- **Assigned task**
Start at the line in the entries below that contains "5. Is an accumulating", stop at the line that contains "- Part 0 down, d", and output exactly the lines in that span, both ends included.

- **Records shown**
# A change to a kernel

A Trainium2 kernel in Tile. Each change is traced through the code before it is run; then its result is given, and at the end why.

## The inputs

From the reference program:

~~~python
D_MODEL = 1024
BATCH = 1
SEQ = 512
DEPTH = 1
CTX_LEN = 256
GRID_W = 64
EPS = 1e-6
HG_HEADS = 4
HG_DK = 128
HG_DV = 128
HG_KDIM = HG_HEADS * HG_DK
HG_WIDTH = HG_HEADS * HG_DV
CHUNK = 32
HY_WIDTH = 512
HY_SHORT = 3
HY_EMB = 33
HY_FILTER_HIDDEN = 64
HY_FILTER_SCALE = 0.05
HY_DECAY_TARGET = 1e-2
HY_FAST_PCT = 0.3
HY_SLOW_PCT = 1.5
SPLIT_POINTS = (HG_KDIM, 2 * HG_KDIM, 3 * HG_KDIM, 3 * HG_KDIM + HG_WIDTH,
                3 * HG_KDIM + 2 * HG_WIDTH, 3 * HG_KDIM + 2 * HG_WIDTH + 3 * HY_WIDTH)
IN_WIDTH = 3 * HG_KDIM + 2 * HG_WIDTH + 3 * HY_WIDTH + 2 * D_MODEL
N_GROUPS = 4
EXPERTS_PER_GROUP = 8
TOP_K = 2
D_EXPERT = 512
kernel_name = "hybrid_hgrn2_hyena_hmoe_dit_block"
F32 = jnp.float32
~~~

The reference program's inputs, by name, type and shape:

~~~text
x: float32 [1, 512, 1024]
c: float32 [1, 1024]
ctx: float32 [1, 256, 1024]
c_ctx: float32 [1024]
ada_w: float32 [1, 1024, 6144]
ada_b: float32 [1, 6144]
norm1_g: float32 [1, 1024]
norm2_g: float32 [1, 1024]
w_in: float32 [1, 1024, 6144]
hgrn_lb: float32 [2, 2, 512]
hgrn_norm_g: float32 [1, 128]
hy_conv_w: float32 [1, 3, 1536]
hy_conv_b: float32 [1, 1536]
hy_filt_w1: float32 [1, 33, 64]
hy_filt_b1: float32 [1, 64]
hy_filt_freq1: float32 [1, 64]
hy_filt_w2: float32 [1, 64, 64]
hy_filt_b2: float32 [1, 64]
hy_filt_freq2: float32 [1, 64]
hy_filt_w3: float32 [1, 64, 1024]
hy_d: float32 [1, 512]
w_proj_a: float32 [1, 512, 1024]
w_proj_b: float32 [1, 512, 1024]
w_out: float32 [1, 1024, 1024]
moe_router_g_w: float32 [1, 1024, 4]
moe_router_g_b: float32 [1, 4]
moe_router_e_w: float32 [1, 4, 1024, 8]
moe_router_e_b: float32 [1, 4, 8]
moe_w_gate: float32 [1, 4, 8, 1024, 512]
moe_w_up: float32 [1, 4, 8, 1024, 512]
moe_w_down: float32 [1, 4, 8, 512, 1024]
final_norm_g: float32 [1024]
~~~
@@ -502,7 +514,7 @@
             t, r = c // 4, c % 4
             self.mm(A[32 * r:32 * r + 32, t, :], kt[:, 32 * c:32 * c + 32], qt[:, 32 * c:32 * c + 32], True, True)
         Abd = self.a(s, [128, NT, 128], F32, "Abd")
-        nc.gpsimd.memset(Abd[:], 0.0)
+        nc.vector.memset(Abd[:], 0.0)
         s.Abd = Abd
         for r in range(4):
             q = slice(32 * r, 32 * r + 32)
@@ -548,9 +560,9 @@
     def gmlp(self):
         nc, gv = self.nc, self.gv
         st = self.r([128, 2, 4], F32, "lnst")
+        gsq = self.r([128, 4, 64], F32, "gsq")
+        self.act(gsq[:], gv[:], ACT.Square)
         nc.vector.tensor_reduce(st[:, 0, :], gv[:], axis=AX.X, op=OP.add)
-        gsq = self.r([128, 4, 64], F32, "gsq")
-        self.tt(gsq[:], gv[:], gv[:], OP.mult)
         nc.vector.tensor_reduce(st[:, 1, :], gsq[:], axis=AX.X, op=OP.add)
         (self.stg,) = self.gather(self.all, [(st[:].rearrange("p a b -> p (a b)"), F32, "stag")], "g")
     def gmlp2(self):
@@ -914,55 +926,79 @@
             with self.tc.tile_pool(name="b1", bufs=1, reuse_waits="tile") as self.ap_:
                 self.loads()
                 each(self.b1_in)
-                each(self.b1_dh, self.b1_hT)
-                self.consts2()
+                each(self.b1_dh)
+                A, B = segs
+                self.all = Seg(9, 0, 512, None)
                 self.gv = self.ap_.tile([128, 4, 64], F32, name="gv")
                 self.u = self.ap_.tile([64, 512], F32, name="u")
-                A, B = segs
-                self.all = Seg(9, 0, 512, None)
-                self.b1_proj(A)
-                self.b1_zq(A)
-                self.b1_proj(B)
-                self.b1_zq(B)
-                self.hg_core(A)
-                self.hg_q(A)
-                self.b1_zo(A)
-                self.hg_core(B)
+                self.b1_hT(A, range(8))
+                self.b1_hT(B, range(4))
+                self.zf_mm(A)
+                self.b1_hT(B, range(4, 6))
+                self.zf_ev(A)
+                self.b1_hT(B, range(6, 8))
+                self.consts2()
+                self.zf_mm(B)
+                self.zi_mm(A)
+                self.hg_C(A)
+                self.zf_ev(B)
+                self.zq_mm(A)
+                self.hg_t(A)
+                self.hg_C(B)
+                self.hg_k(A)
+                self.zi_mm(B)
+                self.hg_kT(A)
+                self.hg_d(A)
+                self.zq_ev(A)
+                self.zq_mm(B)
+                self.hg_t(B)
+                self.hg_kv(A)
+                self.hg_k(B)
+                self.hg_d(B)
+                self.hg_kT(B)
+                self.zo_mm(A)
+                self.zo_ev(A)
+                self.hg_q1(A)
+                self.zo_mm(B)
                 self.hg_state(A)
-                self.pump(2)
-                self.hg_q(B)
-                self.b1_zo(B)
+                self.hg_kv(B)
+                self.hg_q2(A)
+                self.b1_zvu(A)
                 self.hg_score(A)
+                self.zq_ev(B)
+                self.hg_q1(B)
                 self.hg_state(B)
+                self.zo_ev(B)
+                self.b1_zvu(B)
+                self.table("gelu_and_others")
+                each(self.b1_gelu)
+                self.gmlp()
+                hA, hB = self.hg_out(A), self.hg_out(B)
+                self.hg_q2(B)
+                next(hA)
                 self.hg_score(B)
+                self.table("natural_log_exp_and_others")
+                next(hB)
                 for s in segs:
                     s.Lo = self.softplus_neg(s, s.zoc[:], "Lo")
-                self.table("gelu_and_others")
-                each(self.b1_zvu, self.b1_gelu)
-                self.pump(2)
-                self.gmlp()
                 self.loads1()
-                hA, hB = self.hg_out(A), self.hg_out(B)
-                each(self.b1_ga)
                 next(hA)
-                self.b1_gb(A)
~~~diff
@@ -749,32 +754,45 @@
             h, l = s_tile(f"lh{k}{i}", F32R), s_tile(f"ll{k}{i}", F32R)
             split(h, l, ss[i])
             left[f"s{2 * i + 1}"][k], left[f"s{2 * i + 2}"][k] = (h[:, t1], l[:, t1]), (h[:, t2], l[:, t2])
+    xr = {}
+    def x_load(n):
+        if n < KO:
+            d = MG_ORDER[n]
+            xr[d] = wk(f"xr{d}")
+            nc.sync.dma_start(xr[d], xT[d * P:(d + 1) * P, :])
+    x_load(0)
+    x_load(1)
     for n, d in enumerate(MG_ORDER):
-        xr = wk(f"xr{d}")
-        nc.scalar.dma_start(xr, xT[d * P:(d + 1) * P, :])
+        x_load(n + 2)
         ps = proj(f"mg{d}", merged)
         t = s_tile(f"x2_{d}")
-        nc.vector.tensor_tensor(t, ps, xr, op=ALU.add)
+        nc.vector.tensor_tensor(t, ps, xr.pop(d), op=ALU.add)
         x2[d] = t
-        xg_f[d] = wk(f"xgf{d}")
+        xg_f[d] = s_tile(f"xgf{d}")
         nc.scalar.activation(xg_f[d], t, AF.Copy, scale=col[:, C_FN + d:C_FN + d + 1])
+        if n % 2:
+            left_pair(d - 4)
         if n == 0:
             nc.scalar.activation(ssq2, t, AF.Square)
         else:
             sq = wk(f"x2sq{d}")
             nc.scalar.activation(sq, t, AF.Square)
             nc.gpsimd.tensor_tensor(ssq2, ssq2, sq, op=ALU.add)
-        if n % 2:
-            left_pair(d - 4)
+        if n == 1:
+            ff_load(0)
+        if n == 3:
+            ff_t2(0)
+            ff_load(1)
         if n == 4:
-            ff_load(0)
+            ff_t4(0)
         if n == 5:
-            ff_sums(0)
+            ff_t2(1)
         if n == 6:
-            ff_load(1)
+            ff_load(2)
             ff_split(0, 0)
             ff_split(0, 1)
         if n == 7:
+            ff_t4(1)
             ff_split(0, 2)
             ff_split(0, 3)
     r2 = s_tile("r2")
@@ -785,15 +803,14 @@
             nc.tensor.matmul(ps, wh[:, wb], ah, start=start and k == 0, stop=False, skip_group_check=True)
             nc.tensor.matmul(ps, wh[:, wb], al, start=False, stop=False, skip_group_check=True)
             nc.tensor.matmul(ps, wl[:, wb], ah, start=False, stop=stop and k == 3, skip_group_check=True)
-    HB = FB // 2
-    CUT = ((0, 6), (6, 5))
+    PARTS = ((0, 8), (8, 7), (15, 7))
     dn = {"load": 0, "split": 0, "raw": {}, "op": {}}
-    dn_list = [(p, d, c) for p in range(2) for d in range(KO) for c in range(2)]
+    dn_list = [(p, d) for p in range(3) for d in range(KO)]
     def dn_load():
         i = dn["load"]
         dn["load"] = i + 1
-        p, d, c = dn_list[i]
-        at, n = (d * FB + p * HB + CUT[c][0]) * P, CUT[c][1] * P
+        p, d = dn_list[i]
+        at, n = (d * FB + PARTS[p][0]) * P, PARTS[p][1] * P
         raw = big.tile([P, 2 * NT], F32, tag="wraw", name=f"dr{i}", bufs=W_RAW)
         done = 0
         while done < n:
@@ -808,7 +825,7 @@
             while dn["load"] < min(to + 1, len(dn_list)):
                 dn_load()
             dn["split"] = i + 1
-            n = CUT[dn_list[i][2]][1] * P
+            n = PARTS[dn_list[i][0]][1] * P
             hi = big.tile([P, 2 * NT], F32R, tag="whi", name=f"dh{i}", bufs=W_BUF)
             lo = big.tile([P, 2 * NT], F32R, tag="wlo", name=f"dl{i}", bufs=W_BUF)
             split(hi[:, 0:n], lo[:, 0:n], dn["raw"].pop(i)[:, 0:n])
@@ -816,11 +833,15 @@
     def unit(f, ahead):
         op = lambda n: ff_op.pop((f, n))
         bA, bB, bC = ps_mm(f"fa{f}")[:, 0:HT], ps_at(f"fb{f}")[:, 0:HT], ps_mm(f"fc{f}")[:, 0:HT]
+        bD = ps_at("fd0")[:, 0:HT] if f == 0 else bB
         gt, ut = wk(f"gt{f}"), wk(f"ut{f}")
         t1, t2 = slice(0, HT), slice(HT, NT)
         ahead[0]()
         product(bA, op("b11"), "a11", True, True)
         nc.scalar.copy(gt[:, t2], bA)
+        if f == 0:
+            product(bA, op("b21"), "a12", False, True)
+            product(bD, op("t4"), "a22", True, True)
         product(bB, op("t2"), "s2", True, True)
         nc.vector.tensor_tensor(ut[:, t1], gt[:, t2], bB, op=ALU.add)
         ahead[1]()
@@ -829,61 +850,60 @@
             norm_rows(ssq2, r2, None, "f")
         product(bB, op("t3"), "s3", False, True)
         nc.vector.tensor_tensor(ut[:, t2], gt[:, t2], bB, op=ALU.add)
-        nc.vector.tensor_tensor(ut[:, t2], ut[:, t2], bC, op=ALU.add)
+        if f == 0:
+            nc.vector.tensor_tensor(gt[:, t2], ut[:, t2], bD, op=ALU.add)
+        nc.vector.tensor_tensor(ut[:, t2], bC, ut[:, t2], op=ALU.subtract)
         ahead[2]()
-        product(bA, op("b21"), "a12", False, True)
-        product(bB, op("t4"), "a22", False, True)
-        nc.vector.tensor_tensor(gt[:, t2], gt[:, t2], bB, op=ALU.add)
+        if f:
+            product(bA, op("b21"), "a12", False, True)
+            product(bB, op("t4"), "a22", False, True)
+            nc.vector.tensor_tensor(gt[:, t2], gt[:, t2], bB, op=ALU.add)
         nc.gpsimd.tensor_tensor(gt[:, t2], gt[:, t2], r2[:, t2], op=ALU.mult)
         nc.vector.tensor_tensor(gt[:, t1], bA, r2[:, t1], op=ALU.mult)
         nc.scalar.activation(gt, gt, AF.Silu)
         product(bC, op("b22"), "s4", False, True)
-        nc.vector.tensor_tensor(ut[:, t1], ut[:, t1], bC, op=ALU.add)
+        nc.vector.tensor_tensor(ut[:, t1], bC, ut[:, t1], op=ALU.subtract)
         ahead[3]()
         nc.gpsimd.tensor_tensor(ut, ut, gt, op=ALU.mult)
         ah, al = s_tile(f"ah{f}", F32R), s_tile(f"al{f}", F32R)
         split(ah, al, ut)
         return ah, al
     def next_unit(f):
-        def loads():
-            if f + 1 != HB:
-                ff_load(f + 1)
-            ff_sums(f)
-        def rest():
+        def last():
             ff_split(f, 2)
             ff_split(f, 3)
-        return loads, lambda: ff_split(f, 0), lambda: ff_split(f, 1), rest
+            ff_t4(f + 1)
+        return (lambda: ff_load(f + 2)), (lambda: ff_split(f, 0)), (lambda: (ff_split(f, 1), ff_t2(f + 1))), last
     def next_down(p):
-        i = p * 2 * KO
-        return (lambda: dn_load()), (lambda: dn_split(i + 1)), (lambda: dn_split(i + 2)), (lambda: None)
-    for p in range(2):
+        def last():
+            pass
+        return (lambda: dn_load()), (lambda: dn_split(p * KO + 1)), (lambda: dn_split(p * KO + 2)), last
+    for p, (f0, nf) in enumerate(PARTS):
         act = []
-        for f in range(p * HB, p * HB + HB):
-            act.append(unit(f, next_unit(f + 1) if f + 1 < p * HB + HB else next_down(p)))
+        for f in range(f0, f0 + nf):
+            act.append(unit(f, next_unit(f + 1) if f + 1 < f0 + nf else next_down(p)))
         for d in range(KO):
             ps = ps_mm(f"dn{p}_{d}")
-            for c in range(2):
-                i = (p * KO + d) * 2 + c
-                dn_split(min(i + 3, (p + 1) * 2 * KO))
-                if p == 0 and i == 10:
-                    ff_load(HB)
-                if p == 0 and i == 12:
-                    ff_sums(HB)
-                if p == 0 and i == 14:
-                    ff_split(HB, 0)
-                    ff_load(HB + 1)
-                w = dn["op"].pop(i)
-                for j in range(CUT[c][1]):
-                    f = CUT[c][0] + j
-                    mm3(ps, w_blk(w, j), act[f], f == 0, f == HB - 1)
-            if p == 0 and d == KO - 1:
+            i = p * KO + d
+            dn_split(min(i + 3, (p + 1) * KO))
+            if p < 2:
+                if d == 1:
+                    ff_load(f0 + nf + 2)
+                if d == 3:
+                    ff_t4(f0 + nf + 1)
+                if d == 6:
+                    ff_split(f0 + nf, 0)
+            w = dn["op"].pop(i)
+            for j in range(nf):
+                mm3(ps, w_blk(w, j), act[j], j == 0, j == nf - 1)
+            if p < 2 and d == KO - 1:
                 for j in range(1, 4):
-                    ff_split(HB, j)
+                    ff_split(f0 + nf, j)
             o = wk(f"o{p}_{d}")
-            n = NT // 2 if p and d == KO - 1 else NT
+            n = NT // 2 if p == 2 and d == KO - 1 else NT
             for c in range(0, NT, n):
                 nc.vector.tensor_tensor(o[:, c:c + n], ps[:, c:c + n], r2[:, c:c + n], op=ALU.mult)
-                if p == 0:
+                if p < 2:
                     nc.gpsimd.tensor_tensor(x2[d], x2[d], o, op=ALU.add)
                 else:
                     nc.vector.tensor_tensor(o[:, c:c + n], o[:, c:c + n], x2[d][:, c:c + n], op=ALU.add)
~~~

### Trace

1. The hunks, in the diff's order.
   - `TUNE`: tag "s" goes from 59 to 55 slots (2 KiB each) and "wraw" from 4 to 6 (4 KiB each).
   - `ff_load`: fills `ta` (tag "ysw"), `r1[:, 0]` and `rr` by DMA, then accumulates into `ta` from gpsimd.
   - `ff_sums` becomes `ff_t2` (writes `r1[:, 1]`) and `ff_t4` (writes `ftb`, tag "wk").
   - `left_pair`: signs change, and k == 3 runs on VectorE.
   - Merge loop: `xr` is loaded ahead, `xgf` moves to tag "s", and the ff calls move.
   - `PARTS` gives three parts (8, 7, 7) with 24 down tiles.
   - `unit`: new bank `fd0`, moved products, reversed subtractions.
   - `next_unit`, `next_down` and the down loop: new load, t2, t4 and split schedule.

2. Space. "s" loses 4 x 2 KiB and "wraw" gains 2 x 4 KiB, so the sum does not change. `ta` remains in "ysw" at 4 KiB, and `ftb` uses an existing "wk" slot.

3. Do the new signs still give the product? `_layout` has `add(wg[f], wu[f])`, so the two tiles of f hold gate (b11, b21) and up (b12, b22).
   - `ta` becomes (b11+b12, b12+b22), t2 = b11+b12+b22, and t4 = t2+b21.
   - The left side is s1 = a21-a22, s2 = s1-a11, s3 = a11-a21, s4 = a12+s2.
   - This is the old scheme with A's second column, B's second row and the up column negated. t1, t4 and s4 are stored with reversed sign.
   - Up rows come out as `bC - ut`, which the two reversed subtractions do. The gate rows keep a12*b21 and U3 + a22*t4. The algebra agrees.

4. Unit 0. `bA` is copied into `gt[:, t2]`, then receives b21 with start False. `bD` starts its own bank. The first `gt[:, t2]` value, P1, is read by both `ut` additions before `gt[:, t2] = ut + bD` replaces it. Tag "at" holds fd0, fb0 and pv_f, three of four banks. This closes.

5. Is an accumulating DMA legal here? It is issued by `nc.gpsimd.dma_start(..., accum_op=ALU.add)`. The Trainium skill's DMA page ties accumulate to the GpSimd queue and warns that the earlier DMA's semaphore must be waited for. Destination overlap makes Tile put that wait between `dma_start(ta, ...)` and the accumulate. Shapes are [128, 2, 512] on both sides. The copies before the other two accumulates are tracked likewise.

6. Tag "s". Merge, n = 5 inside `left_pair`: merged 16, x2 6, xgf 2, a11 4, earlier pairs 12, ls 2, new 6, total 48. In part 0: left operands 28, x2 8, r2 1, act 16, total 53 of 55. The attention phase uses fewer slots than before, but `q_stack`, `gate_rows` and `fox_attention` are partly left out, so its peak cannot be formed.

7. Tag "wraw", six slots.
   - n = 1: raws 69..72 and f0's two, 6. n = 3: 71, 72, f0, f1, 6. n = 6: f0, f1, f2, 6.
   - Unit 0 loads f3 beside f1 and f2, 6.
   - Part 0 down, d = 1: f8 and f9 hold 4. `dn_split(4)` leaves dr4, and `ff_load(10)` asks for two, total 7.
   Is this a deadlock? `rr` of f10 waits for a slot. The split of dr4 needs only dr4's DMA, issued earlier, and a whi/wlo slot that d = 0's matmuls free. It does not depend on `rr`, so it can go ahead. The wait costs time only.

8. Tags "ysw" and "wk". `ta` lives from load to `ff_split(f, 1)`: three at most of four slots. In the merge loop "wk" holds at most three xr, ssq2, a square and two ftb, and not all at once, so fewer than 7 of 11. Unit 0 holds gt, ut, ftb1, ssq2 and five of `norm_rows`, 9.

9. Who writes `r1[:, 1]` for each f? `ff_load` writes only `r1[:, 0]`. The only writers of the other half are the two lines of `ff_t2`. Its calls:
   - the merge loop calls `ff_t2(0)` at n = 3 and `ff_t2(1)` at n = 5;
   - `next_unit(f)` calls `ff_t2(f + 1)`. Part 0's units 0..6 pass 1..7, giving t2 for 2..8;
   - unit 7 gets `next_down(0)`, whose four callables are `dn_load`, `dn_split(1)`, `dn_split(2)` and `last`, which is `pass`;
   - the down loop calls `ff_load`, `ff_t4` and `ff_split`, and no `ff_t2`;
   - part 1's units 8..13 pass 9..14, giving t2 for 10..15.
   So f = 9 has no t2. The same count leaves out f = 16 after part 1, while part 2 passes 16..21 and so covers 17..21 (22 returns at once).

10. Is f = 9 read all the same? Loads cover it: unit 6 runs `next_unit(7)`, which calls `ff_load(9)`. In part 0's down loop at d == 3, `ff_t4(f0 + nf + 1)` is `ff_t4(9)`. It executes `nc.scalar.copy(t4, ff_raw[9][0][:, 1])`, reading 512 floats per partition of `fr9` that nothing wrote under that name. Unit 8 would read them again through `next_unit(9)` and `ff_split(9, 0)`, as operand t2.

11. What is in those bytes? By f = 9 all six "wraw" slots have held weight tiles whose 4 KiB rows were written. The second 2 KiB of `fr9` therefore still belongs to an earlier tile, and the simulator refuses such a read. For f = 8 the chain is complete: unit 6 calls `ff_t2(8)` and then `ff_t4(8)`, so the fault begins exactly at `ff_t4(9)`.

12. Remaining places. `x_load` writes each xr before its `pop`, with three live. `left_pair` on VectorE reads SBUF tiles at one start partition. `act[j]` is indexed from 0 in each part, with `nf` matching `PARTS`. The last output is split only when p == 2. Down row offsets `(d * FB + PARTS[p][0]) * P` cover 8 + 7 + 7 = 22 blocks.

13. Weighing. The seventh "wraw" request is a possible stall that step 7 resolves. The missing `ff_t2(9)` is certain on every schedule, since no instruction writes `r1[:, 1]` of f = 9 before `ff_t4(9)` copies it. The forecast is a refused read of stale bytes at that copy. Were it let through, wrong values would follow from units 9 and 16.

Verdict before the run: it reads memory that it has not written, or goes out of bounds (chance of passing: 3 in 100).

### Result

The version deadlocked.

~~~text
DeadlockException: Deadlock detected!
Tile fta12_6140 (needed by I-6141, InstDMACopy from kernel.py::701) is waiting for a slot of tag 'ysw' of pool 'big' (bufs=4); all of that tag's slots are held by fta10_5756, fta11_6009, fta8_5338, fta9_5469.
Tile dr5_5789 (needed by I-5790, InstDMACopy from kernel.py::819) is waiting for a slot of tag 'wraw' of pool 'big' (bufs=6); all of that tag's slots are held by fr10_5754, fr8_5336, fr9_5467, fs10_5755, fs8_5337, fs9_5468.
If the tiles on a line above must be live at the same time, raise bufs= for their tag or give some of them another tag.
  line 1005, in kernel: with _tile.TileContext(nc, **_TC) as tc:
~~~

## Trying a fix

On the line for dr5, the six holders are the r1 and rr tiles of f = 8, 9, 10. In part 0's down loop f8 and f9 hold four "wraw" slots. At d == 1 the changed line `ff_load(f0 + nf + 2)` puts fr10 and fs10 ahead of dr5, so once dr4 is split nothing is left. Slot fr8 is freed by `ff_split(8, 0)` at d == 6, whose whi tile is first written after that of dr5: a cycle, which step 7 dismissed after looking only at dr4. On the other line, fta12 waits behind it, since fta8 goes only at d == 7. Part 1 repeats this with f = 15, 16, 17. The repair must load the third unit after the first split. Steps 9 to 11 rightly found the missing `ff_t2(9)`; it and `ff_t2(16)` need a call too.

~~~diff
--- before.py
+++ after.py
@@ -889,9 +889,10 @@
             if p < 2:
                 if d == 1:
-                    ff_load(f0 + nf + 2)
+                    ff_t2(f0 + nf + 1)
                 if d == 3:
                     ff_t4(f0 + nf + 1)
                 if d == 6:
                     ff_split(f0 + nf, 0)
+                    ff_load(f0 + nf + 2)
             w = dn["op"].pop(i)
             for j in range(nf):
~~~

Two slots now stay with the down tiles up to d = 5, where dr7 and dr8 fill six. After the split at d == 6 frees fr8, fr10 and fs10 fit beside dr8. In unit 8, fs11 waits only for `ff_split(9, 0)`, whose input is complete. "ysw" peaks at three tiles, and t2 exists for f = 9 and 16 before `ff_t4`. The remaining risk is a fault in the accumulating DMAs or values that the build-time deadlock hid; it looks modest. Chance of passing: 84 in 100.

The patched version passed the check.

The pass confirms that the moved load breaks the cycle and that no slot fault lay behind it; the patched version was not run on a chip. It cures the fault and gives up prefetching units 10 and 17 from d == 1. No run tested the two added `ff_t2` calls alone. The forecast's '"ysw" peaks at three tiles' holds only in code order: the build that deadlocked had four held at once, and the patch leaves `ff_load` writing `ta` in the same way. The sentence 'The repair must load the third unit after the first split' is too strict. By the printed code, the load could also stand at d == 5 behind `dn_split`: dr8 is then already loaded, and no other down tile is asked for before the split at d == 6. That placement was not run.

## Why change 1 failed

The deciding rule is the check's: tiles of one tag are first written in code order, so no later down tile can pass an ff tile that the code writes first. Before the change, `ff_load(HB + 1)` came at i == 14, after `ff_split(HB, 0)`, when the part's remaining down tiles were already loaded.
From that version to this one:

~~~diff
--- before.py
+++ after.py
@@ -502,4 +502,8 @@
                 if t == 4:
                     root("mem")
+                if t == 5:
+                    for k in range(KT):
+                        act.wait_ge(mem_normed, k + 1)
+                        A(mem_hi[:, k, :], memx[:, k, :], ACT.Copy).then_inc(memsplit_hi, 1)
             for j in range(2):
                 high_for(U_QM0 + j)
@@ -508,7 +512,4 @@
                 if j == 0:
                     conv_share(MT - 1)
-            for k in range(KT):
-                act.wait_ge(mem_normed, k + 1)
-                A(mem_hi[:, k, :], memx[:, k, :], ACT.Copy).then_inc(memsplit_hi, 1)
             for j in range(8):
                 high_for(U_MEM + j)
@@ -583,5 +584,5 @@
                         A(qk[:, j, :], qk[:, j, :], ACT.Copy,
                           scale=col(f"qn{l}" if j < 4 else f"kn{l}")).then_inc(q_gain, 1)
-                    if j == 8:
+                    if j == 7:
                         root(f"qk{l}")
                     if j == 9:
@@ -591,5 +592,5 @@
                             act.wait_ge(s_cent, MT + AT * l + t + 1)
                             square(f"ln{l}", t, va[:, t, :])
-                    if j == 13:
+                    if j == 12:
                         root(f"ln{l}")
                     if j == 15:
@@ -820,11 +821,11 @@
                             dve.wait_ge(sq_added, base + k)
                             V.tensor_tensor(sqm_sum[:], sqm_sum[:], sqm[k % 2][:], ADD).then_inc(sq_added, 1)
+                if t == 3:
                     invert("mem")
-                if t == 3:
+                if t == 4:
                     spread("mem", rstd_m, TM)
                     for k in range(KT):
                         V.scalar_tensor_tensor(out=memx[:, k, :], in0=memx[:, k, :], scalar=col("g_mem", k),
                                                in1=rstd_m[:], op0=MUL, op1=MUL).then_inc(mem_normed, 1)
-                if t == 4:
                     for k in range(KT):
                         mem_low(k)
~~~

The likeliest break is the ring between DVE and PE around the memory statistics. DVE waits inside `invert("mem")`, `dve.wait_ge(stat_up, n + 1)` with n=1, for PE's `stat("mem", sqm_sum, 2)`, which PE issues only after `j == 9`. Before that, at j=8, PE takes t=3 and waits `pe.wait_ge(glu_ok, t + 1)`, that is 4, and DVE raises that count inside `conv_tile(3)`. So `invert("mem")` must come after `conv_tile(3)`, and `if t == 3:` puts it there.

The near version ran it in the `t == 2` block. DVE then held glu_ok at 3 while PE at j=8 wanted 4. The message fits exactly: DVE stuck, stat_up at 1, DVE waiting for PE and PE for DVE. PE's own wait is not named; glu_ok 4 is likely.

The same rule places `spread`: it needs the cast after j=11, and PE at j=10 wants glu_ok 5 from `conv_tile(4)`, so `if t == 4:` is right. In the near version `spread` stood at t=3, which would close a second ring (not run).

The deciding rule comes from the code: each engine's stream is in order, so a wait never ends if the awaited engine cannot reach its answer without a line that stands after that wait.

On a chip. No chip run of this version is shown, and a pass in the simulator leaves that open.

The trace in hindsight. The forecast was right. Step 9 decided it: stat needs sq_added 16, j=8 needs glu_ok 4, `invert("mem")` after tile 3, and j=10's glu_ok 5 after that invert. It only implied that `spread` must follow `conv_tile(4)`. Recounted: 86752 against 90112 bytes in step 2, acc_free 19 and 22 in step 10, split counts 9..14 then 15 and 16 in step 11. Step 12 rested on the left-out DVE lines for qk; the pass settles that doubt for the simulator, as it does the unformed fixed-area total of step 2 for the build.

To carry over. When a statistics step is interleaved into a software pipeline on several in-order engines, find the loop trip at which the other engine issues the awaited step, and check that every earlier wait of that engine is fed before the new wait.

- **Answer section**
5. Is an accumulating DMA legal here? It is issued by `nc.gpsimd.dma_start(..., accum_op=ALU.add)`. The Trainium skill's DMA page ties accumulate to the GpSimd queue and warns that the earlier DMA's semaphore must be waited for. Destination overlap makes Tile put that wait between `dma_start(ta, ...)` and the accumulate. Shapes are [128, 2, 512] on both sides. The copies before the other two accumulates are tracked likewise.

6. Tag "s". Merge, n = 5 inside `left_pair`: merged 16, x2 6, xgf 2, a11 4, earlier pairs 12, ls 2, new 6, total 48. In part 0: left operands 28, x2 8, r2 1, act 16, total 53 of 55. The attention phase uses fewer slots than before, but `q_stack`, `gate_rows` and `fox_attention` are partly left out, so its peak cannot be formed.

7. Tag "wraw", six slots.
   - n = 1: raws 69..72 and f0's two, 6. n = 3: 71, 72, f0, f1, 6. n = 6: f0, f1, f2, 6.
   - Unit 0 loads f3 beside f1 and f2, 6.
   - Part 0 down, d = 1: f8 and f9 hold 4. `dn_split(4)` leaves dr4, and `ff_load(10)` asks for two, total 7.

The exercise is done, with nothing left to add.